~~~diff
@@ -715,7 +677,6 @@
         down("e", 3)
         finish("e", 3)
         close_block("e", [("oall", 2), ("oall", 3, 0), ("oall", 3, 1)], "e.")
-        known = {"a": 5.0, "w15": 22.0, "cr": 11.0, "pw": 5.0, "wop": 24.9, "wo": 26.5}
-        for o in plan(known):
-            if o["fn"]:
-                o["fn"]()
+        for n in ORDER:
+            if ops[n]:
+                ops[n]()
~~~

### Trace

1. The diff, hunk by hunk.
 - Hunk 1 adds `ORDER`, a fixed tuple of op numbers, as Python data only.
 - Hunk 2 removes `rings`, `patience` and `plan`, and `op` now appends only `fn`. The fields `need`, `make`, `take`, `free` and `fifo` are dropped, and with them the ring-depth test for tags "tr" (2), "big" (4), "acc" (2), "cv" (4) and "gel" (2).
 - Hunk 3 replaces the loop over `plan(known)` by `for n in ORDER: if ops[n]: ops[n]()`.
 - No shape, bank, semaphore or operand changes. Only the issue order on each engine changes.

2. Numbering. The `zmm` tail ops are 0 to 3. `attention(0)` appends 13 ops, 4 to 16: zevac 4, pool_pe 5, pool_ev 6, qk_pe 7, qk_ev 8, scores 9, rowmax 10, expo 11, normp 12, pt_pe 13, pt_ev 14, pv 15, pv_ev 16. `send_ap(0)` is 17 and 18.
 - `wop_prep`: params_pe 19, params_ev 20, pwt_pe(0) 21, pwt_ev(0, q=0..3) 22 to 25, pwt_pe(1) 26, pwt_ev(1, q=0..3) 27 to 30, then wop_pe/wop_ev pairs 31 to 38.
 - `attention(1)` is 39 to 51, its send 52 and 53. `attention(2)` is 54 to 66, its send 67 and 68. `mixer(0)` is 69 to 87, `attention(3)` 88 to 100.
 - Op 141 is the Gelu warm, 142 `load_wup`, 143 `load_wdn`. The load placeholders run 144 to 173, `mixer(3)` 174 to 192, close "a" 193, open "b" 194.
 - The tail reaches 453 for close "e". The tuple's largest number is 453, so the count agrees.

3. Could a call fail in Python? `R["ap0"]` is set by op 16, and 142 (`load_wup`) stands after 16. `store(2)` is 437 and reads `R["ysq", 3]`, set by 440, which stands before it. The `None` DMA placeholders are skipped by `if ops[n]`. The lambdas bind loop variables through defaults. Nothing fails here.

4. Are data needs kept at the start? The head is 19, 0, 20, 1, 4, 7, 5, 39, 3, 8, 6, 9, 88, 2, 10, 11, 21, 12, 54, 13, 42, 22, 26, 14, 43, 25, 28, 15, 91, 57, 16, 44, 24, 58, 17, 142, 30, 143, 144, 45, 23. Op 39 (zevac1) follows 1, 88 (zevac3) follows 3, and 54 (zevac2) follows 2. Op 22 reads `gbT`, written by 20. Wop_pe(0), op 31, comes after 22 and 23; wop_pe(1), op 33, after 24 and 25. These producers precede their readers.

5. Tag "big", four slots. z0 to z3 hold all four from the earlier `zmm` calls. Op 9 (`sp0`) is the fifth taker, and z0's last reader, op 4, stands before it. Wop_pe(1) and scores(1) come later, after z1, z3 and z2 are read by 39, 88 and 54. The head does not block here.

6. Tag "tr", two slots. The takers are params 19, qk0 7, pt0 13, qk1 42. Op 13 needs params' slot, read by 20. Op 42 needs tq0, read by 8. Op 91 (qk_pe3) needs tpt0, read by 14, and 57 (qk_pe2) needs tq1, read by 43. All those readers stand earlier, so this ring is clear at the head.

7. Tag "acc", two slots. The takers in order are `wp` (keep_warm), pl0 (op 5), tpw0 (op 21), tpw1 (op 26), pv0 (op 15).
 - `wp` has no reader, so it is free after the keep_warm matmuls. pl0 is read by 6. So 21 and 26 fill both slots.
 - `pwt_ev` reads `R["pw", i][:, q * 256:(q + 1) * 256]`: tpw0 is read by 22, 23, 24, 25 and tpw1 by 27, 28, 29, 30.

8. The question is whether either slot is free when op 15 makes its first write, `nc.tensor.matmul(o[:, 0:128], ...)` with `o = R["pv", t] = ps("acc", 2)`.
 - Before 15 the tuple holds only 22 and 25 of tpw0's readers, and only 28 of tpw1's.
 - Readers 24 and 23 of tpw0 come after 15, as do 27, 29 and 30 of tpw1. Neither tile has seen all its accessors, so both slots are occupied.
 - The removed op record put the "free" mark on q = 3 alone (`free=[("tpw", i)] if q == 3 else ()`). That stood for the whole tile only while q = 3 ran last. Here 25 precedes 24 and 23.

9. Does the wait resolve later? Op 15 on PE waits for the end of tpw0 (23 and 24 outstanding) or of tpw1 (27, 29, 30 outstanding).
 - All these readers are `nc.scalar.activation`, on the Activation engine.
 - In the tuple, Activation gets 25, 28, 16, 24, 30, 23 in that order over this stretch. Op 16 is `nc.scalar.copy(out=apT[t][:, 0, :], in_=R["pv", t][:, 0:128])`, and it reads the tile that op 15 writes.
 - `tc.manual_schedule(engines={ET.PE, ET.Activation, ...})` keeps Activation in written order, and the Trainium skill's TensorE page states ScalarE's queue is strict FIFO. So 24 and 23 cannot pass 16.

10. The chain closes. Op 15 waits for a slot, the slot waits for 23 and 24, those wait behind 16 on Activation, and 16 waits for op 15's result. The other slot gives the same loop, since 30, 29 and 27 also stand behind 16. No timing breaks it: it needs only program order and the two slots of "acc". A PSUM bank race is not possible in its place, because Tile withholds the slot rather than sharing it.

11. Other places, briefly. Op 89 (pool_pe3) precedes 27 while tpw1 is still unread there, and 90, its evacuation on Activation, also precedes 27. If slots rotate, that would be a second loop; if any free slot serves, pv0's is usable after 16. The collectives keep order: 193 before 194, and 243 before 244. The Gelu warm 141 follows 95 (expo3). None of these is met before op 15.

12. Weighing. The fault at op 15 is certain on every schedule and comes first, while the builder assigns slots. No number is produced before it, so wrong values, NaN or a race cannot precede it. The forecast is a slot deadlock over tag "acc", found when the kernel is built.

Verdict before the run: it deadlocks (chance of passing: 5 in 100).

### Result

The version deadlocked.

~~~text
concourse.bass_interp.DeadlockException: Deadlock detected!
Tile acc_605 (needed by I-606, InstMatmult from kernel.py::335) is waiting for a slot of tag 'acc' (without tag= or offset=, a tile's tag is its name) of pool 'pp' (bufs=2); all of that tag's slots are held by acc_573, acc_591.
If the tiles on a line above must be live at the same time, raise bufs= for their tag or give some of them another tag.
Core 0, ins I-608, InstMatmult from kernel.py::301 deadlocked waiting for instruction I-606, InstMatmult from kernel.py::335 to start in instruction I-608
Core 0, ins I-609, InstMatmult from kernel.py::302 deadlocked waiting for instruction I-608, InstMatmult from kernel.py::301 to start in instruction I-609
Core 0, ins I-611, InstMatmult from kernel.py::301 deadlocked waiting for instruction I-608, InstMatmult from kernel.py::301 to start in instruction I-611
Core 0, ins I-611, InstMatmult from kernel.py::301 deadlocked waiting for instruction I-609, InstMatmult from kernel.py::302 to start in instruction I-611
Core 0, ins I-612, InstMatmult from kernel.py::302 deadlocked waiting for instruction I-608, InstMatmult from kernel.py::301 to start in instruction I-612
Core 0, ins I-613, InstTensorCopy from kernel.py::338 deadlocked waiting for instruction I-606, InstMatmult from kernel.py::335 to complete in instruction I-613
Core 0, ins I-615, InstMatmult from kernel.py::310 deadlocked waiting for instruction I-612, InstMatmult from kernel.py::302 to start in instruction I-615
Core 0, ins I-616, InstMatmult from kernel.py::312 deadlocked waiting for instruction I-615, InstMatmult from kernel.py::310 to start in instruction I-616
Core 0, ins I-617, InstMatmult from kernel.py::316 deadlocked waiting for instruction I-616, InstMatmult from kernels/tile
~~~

- **Aim of the task**: All lines above from the one containing "- Hunk 1 adds" to the one containing "- No shape, bank, semaphore" must be repeated exactly, both lines included, and no others.

- **Output**:
 - Hunk 1 adds `ORDER`, a fixed tuple of op numbers, as Python data only.
 - Hunk 2 removes `rings`, `patience` and `plan`, and `op` now appends only `fn`. The fields `need`, `make`, `take`, `free` and `fifo` are dropped, and with them the ring-depth test for tags "tr" (2), "big" (4), "acc" (2), "cv" (4) and "gel" (2).
 - Hunk 3 replaces the loop over `plan(known)` by `for n in ORDER: if ops[n]: ops[n]()`.
 - No shape, bank, semaphore or operand changes. Only the issue order on each engine changes.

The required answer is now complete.